=== WHAT TO WORK ON ===
All lines before the one containing "The change replaces", plus that line itself, are to be printed exactly as they appear below.

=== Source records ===
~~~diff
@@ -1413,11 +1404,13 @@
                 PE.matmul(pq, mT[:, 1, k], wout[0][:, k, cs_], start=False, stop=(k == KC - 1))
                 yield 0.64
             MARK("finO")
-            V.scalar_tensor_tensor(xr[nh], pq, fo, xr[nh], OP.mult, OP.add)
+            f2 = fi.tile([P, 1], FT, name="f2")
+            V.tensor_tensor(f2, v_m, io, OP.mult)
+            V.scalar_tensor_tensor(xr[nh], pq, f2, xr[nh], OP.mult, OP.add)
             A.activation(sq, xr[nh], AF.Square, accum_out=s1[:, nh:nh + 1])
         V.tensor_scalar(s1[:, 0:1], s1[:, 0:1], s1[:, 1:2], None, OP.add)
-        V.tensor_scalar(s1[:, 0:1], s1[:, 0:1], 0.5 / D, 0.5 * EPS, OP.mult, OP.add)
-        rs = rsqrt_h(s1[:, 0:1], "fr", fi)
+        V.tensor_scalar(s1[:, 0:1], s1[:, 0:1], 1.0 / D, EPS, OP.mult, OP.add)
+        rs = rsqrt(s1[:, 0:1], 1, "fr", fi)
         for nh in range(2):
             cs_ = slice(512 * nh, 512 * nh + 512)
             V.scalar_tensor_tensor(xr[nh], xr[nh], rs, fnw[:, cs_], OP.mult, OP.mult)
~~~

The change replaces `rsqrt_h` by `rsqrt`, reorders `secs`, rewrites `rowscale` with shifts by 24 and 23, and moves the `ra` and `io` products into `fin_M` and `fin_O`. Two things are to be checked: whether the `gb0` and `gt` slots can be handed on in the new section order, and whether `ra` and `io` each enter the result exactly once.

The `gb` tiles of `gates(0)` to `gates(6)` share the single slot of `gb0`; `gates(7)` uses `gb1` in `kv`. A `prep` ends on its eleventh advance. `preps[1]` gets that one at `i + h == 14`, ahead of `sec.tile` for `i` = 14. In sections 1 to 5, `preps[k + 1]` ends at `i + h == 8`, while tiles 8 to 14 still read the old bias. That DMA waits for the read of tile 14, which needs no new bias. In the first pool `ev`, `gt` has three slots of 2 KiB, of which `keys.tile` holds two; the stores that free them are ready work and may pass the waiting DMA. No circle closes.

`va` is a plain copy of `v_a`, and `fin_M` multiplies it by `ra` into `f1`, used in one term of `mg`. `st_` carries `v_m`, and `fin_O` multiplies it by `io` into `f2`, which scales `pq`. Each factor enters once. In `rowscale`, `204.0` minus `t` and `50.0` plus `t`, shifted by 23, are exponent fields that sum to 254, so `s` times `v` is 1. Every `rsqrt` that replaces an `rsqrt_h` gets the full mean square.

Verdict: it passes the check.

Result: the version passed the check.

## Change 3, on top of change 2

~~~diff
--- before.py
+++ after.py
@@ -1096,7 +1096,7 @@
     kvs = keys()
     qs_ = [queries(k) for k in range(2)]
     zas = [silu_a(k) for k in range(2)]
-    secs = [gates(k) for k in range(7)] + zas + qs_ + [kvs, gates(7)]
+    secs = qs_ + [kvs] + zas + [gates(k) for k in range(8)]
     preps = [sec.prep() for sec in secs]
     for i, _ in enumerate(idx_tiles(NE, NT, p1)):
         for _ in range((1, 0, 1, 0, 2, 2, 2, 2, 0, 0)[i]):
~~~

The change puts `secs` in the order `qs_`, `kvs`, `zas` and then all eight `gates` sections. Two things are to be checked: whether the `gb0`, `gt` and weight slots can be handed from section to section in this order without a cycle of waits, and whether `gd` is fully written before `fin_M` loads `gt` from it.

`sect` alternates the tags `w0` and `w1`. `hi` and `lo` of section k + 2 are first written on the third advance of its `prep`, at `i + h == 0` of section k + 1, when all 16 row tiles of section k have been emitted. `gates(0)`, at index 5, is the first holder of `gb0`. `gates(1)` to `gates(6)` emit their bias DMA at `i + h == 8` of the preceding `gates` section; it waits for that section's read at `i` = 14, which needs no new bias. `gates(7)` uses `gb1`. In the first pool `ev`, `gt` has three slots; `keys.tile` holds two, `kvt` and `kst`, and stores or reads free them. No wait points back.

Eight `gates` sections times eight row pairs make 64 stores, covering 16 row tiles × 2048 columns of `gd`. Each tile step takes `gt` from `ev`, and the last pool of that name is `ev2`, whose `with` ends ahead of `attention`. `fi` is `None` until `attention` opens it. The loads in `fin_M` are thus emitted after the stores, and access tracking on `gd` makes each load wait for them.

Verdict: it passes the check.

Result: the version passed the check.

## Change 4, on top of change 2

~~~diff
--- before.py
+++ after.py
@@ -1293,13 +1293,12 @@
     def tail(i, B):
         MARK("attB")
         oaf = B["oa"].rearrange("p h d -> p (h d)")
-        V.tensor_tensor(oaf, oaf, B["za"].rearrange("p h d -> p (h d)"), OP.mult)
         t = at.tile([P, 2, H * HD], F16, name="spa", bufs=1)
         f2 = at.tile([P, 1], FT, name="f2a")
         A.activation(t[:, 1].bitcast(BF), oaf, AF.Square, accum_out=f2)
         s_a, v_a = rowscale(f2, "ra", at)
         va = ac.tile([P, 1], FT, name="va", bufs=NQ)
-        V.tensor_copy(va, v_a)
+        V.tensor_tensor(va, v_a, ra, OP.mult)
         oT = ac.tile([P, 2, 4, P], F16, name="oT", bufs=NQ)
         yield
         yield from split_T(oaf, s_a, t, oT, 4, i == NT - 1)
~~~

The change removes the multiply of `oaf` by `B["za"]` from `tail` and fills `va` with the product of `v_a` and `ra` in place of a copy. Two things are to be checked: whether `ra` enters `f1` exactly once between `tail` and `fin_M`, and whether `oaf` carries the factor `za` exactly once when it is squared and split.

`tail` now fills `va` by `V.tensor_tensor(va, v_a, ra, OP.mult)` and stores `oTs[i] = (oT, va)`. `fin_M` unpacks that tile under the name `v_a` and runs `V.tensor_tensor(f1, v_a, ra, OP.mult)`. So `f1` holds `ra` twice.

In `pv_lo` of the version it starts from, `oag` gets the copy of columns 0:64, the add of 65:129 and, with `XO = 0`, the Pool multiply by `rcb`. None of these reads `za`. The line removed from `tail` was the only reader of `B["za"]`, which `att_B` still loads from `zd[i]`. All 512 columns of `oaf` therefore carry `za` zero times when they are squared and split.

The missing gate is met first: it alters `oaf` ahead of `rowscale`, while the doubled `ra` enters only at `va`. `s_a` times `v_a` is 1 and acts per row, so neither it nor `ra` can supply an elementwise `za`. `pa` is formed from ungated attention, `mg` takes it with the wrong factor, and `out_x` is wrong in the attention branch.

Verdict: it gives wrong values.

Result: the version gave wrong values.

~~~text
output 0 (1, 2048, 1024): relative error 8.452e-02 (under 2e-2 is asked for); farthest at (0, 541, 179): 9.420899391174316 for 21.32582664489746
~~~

=== YOUR SOLUTION ===
~~~diff
@@ -1413,11 +1404,13 @@
                 PE.matmul(pq, mT[:, 1, k], wout[0][:, k, cs_], start=False, stop=(k == KC - 1))
                 yield 0.64
             MARK("finO")
-            V.scalar_tensor_tensor(xr[nh], pq, fo, xr[nh], OP.mult, OP.add)
+            f2 = fi.tile([P, 1], FT, name="f2")
+            V.tensor_tensor(f2, v_m, io, OP.mult)
+            V.scalar_tensor_tensor(xr[nh], pq, f2, xr[nh], OP.mult, OP.add)
             A.activation(sq, xr[nh], AF.Square, accum_out=s1[:, nh:nh + 1])
         V.tensor_scalar(s1[:, 0:1], s1[:, 0:1], s1[:, 1:2], None, OP.add)
-        V.tensor_scalar(s1[:, 0:1], s1[:, 0:1], 0.5 / D, 0.5 * EPS, OP.mult, OP.add)
-        rs = rsqrt_h(s1[:, 0:1], "fr", fi)
+        V.tensor_scalar(s1[:, 0:1], s1[:, 0:1], 1.0 / D, EPS, OP.mult, OP.add)
+        rs = rsqrt(s1[:, 0:1], 1, "fr", fi)
         for nh in range(2):
             cs_ = slice(512 * nh, 512 * nh + 512)
             V.scalar_tensor_tensor(xr[nh], xr[nh], rs, fnw[:, cs_], OP.mult, OP.mult)
~~~

The change replaces `rsqrt_h` by `rsqrt`, reorders `secs`, rewrites `rowscale` with shifts by 24 and 23, and moves the `ra` and `io` products into `fin_M` and `fin_O`. Two things are to be checked: whether the `gb0` and `gt` slots can be handed on in the new section order, and whether `ra` and `io` each enter the result exactly once.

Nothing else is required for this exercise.